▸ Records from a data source
*** Block opens ***

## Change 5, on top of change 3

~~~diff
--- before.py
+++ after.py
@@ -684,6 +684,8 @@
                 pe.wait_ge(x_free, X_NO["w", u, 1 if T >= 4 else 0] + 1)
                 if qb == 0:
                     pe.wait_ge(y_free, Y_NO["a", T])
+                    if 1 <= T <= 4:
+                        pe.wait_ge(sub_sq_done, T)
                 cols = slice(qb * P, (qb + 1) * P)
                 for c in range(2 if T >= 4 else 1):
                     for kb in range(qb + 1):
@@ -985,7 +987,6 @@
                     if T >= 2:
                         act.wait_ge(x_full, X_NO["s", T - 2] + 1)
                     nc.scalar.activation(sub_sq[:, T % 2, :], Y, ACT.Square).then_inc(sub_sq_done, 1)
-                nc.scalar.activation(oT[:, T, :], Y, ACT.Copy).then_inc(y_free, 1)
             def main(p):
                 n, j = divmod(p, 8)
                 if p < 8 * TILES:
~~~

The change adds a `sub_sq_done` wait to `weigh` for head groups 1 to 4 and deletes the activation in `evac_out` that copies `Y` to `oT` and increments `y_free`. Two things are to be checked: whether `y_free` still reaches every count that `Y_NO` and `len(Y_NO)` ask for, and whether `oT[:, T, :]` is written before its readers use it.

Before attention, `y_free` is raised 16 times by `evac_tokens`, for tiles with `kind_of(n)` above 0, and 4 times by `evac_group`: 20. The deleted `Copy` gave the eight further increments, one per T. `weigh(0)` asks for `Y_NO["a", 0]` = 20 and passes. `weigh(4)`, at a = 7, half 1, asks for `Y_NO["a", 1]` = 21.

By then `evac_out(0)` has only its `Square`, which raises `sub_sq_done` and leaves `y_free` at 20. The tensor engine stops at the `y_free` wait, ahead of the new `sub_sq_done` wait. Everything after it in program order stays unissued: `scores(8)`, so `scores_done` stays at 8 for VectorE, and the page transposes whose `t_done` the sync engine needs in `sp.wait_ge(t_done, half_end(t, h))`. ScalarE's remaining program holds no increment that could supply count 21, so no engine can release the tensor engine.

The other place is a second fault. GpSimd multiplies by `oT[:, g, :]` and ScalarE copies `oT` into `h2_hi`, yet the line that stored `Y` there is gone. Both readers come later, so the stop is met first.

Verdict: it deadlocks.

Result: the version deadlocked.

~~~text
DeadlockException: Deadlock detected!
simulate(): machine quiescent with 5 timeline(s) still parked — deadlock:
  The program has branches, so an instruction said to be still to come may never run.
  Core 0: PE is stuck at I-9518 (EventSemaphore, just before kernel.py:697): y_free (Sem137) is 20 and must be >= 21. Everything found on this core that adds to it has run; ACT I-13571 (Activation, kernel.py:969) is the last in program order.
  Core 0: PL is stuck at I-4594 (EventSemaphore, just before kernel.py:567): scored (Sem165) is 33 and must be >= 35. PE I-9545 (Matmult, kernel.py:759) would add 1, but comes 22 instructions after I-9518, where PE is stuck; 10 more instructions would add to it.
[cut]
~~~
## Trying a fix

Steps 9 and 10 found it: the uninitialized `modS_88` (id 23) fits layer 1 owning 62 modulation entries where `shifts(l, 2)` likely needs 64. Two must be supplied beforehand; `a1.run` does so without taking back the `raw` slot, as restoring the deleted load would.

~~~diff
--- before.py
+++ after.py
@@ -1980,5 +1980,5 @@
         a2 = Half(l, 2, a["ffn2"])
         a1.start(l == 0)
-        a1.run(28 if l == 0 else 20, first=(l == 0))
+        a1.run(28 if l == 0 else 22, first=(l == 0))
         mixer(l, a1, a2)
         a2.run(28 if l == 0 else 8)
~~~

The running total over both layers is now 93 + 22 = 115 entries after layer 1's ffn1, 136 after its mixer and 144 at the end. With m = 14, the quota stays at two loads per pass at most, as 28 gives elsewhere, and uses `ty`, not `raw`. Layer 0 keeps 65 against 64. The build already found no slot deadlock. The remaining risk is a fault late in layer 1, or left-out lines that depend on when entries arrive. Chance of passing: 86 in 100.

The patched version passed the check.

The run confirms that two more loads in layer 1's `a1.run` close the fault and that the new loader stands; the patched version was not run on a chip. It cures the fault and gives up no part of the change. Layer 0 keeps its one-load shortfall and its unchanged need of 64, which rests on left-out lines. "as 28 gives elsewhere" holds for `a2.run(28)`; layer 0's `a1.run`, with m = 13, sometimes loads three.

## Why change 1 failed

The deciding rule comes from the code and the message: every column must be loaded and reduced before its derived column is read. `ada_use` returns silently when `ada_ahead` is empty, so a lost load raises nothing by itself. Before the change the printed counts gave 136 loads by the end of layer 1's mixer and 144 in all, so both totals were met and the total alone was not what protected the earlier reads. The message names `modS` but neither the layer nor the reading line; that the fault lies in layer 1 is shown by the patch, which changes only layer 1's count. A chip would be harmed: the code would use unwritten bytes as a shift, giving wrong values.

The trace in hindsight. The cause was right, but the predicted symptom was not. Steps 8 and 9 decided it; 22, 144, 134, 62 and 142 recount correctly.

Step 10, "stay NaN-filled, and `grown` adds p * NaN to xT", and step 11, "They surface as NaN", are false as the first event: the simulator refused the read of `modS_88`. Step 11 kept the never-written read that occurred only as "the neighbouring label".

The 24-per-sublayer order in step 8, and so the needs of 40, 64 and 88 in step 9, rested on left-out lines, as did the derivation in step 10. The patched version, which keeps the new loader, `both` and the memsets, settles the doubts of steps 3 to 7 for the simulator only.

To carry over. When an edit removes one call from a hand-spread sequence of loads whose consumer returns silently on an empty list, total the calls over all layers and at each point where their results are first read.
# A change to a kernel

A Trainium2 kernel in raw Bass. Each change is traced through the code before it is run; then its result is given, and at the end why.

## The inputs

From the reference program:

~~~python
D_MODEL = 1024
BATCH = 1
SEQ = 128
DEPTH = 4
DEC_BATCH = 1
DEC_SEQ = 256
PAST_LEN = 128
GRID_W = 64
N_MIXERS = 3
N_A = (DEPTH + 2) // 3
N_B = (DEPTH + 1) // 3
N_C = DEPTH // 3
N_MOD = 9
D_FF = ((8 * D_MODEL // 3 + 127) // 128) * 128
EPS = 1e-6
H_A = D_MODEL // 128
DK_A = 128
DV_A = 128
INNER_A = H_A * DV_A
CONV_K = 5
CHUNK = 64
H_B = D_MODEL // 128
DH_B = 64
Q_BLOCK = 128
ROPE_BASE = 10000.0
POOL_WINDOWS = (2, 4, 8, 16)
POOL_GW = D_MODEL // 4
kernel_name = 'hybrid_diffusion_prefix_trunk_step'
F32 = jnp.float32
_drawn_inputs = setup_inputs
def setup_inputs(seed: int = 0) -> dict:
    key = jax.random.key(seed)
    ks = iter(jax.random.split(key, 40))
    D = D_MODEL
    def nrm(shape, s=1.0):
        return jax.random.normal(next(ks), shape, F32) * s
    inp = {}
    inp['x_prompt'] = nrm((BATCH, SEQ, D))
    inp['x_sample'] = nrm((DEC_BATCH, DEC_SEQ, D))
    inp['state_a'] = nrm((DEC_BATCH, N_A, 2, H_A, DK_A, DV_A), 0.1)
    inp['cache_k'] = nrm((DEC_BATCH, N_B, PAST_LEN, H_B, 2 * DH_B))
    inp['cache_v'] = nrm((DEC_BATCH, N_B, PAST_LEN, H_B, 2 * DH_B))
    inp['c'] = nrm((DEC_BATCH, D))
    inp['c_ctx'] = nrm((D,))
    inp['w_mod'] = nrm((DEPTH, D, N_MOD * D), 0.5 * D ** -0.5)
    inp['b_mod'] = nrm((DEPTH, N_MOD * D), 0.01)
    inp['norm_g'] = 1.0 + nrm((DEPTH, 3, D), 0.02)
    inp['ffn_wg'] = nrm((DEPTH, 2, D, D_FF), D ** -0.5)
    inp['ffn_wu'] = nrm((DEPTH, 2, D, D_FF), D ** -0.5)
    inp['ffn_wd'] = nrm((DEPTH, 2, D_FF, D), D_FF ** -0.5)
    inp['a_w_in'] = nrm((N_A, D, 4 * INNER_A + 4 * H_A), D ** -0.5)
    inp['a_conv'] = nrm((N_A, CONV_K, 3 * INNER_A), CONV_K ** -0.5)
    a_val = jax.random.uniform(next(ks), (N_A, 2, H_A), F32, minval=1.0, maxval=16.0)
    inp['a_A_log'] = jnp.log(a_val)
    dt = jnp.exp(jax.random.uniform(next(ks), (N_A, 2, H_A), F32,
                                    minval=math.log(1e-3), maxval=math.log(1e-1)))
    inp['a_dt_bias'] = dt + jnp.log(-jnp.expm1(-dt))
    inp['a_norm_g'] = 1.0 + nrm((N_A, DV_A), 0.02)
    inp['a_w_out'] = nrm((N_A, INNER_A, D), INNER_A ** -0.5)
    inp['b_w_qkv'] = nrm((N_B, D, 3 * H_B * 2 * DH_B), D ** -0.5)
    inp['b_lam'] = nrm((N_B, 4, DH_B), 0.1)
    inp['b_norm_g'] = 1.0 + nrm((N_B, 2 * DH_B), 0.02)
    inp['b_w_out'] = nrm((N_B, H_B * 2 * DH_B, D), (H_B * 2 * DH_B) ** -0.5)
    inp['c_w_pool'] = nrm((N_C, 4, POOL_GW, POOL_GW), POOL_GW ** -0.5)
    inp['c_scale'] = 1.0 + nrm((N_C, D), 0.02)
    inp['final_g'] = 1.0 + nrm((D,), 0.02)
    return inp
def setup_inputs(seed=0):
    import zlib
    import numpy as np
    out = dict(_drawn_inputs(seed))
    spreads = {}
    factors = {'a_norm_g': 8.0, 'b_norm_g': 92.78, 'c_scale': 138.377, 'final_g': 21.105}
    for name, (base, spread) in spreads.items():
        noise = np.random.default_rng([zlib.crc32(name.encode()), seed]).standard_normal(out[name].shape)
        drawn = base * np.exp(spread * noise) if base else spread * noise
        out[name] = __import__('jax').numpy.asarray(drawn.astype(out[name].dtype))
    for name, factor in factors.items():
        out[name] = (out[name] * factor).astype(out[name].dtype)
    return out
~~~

*** Block closes ***

▸ What is needed
Beginning at the first line of the records, give again each line exactly as written, ending with the line that contains "is raised 16".

▸ Solution to the exercise
## Change 5, on top of change 3

~~~diff
--- before.py
+++ after.py
@@ -684,6 +684,8 @@
                 pe.wait_ge(x_free, X_NO["w", u, 1 if T >= 4 else 0] + 1)
                 if qb == 0:
                     pe.wait_ge(y_free, Y_NO["a", T])
+                    if 1 <= T <= 4:
+                        pe.wait_ge(sub_sq_done, T)
                 cols = slice(qb * P, (qb + 1) * P)
                 for c in range(2 if T >= 4 else 1):
                     for kb in range(qb + 1):
@@ -985,7 +987,6 @@
                     if T >= 2:
                         act.wait_ge(x_full, X_NO["s", T - 2] + 1)
                     nc.scalar.activation(sub_sq[:, T % 2, :], Y, ACT.Square).then_inc(sub_sq_done, 1)
-                nc.scalar.activation(oT[:, T, :], Y, ACT.Copy).then_inc(y_free, 1)
             def main(p):
                 n, j = divmod(p, 8)
                 if p < 8 * TILES:
~~~

The change adds a `sub_sq_done` wait to `weigh` for head groups 1 to 4 and deletes the activation in `evac_out` that copies `Y` to `oT` and increments `y_free`. Two things are to be checked: whether `y_free` still reaches every count that `Y_NO` and `len(Y_NO)` ask for, and whether `oT[:, T, :]` is written before its readers use it.

Before attention, `y_free` is raised 16 times by `evac_tokens`, for tiles with `kind_of(n)` above 0, and 4 times by `evac_group`: 20. The deleted `Copy` gave the eight further increments, one per T. `weigh(0)` asks for `Y_NO["a", 0]` = 20 and passes. `weigh(4)`, at a = 7, half 1, asks for `Y_NO["a", 1]` = 21.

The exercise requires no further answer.